### Work task
One range is to be output from the listing below, exactly as written: the line with "Tile sps_14266 (needed" to the line with "line 1709, in", both kept.

### Input data

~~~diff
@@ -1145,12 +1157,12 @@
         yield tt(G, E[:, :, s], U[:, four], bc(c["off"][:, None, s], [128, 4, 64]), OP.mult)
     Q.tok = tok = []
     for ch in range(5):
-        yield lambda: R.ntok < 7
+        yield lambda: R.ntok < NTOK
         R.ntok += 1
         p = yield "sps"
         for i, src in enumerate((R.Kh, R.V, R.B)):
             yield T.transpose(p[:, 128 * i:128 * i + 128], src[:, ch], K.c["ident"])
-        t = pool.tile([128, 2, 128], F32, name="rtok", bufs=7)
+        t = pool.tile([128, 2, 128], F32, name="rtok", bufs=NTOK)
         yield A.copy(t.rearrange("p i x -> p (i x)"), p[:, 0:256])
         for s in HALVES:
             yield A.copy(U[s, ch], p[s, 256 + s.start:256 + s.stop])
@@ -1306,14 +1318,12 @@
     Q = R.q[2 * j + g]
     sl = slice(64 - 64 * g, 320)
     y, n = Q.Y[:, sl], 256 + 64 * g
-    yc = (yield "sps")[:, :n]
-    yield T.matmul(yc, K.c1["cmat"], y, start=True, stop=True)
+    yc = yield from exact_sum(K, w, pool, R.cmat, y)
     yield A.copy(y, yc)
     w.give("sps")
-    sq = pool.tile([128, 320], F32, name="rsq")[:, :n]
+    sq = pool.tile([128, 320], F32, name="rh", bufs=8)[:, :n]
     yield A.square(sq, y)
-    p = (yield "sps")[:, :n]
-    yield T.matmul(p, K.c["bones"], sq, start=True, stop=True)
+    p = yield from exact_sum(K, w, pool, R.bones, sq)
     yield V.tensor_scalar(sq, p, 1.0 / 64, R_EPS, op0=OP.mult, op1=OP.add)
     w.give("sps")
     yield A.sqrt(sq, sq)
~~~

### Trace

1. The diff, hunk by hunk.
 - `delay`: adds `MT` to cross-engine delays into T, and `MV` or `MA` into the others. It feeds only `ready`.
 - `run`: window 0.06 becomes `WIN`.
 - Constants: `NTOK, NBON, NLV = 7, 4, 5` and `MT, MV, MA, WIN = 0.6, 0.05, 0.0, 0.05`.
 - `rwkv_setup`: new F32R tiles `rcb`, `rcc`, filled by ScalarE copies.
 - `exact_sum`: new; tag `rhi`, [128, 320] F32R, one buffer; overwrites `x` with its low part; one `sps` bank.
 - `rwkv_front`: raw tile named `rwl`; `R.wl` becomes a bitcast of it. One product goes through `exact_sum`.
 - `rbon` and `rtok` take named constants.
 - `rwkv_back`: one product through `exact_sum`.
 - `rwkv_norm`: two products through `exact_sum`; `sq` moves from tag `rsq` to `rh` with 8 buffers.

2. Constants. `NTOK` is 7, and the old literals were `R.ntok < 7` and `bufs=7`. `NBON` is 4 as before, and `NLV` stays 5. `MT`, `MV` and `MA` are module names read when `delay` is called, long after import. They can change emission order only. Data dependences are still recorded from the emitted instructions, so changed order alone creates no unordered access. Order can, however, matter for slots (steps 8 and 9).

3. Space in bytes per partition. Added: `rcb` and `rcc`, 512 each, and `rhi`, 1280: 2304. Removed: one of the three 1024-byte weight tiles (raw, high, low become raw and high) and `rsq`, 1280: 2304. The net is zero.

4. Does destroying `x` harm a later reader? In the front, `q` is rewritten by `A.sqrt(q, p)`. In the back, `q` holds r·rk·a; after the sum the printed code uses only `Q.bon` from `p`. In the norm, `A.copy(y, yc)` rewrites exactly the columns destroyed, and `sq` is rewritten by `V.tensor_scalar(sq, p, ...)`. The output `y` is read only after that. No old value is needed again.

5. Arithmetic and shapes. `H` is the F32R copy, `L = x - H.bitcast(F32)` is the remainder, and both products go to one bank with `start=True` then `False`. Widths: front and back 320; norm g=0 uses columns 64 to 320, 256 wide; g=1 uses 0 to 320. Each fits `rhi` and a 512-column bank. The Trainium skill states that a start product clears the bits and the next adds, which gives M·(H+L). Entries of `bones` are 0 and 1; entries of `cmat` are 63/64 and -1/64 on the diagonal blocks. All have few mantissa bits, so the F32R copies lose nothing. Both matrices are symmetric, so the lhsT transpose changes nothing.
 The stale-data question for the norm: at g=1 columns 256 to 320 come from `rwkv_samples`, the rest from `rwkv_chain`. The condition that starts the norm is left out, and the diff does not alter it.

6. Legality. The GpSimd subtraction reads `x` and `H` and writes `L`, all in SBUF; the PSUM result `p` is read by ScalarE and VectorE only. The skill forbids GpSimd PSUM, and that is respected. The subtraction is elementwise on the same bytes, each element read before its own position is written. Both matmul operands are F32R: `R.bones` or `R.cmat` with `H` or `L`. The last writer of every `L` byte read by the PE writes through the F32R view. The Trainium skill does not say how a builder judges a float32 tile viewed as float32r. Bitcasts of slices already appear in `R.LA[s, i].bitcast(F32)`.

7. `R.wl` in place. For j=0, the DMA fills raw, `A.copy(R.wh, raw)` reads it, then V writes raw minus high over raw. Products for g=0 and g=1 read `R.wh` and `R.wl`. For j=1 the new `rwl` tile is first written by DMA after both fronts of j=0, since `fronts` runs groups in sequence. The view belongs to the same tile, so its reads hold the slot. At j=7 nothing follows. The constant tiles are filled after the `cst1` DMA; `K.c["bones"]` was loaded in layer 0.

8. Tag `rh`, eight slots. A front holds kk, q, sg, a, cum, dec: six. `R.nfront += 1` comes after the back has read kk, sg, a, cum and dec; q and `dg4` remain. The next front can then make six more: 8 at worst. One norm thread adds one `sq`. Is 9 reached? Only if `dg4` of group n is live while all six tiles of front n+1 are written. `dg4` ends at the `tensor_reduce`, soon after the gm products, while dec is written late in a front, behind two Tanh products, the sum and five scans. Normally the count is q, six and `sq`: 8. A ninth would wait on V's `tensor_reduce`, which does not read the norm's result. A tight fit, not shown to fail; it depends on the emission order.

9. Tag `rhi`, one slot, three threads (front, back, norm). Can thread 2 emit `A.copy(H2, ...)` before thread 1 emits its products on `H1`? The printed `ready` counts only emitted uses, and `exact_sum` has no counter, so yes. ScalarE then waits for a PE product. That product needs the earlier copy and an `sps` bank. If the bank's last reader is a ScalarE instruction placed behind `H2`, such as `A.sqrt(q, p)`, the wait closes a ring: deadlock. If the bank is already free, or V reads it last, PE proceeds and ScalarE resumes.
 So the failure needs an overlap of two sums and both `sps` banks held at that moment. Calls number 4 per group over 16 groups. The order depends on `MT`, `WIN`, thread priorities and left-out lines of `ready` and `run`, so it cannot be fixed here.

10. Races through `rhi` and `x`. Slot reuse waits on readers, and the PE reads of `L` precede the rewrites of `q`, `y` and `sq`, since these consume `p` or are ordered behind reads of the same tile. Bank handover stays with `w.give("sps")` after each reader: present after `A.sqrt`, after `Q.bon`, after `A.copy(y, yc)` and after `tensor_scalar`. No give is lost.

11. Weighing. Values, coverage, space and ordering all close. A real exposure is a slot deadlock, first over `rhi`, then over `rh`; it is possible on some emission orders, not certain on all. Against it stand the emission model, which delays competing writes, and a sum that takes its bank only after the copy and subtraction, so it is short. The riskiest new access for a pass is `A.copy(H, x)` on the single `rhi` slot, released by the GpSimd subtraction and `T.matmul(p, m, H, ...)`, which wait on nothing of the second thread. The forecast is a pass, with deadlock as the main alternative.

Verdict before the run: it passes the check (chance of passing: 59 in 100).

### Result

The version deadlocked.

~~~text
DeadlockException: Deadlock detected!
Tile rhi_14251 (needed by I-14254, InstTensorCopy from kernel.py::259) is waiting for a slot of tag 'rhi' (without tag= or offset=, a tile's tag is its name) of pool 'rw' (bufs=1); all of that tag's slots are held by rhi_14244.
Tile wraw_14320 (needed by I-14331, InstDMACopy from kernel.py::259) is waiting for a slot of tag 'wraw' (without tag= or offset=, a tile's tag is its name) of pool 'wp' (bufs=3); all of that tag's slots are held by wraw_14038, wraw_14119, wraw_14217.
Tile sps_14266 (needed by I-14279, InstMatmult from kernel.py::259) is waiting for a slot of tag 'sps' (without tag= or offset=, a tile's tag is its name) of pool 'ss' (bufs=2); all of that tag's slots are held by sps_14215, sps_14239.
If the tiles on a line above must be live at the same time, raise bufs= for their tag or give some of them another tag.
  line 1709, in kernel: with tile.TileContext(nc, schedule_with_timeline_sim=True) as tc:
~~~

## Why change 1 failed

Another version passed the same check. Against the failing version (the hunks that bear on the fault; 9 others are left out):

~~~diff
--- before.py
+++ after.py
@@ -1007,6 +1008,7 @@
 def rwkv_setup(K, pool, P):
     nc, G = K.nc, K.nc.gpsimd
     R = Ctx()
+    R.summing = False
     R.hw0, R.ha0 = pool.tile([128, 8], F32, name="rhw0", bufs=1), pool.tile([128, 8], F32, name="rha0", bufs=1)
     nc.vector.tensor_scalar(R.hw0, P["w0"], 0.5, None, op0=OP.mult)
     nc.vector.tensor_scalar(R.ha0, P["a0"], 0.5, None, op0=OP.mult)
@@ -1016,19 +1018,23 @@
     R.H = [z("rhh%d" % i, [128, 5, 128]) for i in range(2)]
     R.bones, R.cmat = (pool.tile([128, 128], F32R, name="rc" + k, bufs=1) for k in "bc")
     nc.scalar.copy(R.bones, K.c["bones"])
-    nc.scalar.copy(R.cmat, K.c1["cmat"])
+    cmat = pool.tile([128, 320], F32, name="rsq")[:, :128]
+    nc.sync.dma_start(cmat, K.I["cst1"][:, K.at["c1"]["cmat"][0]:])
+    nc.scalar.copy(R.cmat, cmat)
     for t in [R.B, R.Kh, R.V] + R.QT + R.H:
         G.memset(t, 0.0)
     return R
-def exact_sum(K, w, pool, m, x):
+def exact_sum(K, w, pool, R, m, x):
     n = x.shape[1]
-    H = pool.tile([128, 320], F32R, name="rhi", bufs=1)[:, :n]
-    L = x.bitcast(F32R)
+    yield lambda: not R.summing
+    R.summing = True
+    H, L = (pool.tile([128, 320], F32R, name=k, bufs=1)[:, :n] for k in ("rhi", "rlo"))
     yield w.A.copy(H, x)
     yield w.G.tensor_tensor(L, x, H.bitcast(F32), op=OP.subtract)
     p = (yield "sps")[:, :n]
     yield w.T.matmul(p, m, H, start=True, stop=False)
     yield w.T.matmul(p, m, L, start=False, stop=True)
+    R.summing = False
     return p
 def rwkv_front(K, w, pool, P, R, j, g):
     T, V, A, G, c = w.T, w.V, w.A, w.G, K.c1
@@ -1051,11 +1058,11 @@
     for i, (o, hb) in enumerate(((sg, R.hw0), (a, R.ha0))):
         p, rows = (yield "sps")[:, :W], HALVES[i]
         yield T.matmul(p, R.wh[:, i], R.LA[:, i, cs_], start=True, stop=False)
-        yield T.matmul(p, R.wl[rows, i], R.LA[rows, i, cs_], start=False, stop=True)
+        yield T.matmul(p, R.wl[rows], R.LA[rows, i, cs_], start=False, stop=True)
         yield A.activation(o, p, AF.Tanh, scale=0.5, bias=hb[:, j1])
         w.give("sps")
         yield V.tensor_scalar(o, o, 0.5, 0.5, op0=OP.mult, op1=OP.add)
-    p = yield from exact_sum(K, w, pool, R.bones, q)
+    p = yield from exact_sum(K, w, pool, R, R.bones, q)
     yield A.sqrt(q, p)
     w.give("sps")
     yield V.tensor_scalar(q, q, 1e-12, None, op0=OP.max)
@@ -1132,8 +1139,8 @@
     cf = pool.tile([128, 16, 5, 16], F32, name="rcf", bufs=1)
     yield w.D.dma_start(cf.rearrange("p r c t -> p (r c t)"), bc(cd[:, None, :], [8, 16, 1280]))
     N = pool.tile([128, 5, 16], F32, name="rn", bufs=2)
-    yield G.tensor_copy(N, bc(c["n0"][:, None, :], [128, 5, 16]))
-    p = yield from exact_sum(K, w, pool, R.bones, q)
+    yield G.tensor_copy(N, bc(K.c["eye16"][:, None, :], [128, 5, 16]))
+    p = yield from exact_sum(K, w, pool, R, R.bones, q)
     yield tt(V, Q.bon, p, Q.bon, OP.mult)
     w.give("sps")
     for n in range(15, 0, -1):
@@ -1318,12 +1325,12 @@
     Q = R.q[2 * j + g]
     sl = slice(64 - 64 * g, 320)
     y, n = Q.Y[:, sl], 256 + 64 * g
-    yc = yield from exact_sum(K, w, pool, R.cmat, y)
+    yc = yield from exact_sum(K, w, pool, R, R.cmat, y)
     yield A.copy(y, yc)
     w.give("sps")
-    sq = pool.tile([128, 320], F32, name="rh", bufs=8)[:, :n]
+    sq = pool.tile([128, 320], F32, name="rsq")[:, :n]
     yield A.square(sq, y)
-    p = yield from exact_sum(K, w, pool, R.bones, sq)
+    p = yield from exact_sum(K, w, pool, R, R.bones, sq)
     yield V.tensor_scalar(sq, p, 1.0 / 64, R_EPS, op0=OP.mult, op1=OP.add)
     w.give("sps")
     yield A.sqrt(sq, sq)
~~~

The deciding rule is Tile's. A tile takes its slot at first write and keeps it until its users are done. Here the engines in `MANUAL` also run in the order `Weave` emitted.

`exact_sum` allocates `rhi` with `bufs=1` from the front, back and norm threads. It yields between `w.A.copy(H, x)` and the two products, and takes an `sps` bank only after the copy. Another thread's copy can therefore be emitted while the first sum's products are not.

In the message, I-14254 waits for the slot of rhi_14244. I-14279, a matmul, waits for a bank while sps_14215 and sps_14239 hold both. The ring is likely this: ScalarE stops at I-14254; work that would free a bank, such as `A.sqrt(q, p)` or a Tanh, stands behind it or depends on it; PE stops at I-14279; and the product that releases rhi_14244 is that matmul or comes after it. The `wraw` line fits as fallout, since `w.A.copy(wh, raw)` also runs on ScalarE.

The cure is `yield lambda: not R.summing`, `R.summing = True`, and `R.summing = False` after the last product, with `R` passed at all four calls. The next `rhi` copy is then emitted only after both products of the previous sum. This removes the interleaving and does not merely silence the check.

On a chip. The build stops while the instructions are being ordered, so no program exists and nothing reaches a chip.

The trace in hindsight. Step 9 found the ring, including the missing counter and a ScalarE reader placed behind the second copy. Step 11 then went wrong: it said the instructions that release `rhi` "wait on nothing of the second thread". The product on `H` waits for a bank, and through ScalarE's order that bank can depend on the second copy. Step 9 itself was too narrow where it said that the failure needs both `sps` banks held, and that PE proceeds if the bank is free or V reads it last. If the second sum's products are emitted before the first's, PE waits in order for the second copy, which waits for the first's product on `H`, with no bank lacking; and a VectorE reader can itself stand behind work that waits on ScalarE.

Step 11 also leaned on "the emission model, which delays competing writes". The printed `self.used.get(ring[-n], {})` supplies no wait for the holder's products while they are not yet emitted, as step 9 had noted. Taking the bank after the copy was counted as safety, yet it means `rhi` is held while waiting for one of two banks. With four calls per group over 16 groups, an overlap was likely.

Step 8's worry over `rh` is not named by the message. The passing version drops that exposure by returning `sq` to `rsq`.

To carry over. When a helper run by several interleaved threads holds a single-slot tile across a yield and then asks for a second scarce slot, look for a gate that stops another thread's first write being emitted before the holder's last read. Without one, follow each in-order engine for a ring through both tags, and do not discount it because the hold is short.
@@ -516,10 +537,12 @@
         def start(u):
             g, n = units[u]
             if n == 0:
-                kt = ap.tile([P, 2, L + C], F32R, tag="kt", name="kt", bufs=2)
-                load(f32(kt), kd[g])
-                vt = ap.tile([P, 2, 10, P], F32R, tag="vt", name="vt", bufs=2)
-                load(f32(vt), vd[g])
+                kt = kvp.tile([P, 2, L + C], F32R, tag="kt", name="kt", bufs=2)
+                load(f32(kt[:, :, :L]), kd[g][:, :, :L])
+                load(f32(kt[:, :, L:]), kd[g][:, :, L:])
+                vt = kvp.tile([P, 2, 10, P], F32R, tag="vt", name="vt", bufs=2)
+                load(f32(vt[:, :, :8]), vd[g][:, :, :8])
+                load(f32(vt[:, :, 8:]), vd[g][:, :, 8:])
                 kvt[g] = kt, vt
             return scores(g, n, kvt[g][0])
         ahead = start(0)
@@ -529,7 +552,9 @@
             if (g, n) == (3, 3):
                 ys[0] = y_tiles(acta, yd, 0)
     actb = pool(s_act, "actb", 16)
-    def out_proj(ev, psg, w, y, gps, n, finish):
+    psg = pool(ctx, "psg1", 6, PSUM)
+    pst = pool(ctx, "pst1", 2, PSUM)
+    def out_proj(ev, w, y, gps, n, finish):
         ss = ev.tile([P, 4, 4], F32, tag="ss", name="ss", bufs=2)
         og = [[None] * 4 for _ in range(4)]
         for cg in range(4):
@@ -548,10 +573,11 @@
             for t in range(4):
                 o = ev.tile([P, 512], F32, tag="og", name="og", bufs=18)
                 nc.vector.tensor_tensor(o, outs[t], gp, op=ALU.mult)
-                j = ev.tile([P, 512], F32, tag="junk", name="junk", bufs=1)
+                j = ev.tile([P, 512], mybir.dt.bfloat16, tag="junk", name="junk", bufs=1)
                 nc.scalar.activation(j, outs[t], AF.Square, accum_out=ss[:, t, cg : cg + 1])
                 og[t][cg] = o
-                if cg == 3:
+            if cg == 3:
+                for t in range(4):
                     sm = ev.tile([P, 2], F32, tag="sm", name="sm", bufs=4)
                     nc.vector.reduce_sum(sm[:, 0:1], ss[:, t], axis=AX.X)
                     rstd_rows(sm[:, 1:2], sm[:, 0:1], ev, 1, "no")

### Solution to this task
Tile sps_14266 (needed by I-14279, InstMatmult from kernel.py::259) is waiting for a slot of tag 'sps' (without tag= or offset=, a tile's tag is its name) of pool 'ss' (bufs=2); all of that tag's slots are held by sps_14215, sps_14239.
If the tiles on a line above must be live at the same time, raise bufs= for their tag or give some of them another tag.
  line 1709, in kernel: with tile.TileContext(nc, schedule_with_timeline_sim=True) as tc:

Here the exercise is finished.